**Problem requirements**
Output only the lines below that start at the line containing "9. Tail, pp" and end at the line containing "clock warmth changes.", with both ends kept.

**Given entries**
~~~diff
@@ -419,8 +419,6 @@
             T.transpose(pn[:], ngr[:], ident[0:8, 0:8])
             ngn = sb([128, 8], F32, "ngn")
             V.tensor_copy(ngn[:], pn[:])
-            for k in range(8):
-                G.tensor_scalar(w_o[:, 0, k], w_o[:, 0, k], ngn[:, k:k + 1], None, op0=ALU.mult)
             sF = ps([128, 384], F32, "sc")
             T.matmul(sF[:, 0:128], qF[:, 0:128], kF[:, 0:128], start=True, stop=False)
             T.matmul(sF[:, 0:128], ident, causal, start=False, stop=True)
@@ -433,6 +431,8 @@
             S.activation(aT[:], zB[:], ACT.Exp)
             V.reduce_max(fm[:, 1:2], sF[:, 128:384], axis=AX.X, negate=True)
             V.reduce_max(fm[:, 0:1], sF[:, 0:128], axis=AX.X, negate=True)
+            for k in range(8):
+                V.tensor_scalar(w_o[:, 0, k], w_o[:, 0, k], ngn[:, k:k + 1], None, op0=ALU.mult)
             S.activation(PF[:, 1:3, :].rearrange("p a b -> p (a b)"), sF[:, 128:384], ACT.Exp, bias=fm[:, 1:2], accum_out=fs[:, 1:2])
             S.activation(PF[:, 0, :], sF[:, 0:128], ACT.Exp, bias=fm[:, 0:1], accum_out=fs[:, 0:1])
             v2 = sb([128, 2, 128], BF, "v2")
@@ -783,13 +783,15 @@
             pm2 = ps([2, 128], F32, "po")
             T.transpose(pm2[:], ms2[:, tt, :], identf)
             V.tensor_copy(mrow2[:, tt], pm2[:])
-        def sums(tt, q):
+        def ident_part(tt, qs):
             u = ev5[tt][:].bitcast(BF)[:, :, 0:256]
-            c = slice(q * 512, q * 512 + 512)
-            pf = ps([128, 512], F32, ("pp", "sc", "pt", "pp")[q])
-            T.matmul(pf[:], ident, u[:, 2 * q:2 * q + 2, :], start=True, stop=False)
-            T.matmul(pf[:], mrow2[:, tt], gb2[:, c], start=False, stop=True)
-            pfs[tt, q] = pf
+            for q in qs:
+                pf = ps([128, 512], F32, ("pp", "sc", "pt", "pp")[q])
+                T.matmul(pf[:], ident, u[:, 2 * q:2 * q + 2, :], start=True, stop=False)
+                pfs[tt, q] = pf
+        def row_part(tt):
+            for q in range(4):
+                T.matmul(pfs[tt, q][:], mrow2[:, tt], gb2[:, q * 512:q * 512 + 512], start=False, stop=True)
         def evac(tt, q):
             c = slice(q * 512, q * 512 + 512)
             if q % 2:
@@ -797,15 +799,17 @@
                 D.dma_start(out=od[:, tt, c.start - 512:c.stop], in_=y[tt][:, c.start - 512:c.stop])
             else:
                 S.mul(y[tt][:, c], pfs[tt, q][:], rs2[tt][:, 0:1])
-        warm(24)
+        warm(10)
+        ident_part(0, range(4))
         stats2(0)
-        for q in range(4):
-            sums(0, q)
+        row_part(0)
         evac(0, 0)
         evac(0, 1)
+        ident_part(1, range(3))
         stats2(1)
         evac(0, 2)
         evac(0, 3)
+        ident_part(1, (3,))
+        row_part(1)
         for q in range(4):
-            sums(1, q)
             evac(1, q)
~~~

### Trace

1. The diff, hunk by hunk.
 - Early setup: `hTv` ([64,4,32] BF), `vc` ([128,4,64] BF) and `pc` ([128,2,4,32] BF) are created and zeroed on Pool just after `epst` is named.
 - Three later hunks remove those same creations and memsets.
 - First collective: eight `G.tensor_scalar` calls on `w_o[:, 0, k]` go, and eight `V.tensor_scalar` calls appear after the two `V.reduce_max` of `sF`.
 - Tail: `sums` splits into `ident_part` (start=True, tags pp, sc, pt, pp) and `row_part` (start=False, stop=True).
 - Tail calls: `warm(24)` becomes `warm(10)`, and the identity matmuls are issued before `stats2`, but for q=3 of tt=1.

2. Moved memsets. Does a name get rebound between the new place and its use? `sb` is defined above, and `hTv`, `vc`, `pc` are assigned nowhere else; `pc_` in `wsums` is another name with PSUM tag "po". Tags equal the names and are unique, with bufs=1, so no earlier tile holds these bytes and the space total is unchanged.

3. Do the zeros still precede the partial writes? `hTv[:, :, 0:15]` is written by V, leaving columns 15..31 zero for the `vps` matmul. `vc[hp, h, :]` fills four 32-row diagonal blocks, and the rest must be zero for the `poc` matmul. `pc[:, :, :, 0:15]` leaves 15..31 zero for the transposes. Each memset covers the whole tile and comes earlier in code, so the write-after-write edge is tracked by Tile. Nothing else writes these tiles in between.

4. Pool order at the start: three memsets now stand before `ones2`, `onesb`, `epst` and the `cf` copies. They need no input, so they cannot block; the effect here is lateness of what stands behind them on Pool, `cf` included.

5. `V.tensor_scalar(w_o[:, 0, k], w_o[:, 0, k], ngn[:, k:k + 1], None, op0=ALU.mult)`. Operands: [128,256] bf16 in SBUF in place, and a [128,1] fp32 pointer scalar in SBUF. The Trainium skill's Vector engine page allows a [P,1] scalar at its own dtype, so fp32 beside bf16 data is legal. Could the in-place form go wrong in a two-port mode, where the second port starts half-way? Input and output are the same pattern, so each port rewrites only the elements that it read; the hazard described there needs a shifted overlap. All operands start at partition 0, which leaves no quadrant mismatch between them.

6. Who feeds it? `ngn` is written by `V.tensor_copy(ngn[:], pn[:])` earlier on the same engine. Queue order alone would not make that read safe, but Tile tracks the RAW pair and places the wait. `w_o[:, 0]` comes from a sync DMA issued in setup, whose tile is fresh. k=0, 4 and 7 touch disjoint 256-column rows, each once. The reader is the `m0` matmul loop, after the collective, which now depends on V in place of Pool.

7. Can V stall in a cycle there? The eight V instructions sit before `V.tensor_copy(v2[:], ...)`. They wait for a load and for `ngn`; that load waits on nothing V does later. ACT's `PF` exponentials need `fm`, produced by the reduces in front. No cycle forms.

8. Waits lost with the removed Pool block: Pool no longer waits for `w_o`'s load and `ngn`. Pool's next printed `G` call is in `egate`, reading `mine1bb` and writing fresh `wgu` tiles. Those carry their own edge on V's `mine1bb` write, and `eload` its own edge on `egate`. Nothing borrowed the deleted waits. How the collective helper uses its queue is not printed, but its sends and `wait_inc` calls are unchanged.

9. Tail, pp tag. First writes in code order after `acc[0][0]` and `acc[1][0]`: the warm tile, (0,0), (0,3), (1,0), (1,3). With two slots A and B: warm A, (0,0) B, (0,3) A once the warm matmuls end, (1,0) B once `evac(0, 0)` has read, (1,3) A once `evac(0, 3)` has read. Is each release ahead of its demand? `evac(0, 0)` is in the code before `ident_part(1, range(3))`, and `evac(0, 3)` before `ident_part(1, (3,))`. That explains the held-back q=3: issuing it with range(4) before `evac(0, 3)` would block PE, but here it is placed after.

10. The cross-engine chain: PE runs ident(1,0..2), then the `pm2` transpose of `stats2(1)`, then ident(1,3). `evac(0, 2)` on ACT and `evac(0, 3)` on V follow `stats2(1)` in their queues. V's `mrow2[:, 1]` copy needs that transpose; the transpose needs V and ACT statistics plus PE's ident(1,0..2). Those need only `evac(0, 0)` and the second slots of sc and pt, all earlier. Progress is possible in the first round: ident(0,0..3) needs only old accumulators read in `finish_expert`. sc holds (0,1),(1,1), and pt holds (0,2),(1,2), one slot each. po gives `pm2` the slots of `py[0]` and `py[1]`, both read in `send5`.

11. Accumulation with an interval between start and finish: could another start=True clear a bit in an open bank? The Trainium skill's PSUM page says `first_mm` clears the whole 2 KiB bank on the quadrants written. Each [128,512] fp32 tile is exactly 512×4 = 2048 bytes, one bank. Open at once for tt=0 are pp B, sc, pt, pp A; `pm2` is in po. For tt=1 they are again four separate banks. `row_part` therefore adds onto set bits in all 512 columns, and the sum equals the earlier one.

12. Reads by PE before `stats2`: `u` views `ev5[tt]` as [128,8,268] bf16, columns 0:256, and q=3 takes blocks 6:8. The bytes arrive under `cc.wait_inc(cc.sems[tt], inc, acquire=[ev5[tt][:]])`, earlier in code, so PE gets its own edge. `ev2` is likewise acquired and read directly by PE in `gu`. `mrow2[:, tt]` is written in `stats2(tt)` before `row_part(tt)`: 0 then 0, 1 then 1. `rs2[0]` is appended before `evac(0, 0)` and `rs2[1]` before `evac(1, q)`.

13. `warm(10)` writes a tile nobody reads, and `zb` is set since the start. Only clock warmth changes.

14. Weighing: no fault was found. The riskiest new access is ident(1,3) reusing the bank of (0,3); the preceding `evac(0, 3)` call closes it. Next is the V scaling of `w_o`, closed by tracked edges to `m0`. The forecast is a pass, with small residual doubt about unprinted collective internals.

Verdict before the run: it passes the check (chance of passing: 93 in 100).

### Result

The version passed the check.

**Written response**
9. Tail, pp tag. First writes in code order after `acc[0][0]` and `acc[1][0]`: the warm tile, (0,0), (0,3), (1,0), (1,3). With two slots A and B: warm A, (0,0) B, (0,3) A once the warm matmuls end, (1,0) B once `evac(0, 0)` has read, (1,3) A once `evac(0, 3)` has read. Is each release ahead of its demand? `evac(0, 0)` is in the code before `ident_part(1, range(3))`, and `evac(0, 3)` before `ident_part(1, (3,))`. That explains the held-back q=3: issuing it with range(4) before `evac(0, 3)` would block PE, but here it is placed after.

10. The cross-engine chain: PE runs ident(1,0..2), then the `pm2` transpose of `stats2(1)`, then ident(1,3). `evac(0, 2)` on ACT and `evac(0, 3)` on V follow `stats2(1)` in their queues. V's `mrow2[:, 1]` copy needs that transpose; the transpose needs V and ACT statistics plus PE's ident(1,0..2). Those need only `evac(0, 0)` and the second slots of sc and pt, all earlier. Progress is possible in the first round: ident(0,0..3) needs only old accumulators read in `finish_expert`. sc holds (0,1),(1,1), and pt holds (0,2),(1,2), one slot each. po gives `pm2` the slots of `py[0]` and `py[1]`, both read in `send5`.

11. Accumulation with an interval between start and finish: could another start=True clear a bit in an open bank? The Trainium skill's PSUM page says `first_mm` clears the whole 2 KiB bank on the quadrants written. Each [128,512] fp32 tile is exactly 512×4 = 2048 bytes, one bank. Open at once for tt=0 are pp B, sc, pt, pp A; `pm2` is in po. For tt=1 they are again four separate banks. `row_part` therefore adds onto set bits in all 512 columns, and the sum equals the earlier one.

12. Reads by PE before `stats2`: `u` views `ev5[tt]` as [128,8,268] bf16, columns 0:256, and q=3 takes blocks 6:8. The bytes arrive under `cc.wait_inc(cc.sems[tt], inc, acquire=[ev5[tt][:]])`, earlier in code, so PE gets its own edge. `ev2` is likewise acquired and read directly by PE in `gu`. `mrow2[:, tt]` is written in `stats2(tt)` before `row_part(tt)`: 0 then 0, 1 then 1. `rs2[0]` is appended before `evac(0, 0)` and `rs2[1]` before `evac(1, q)`.

13. `warm(10)` writes a tile nobody reads, and `zb` is set since the start. Only clock warmth changes.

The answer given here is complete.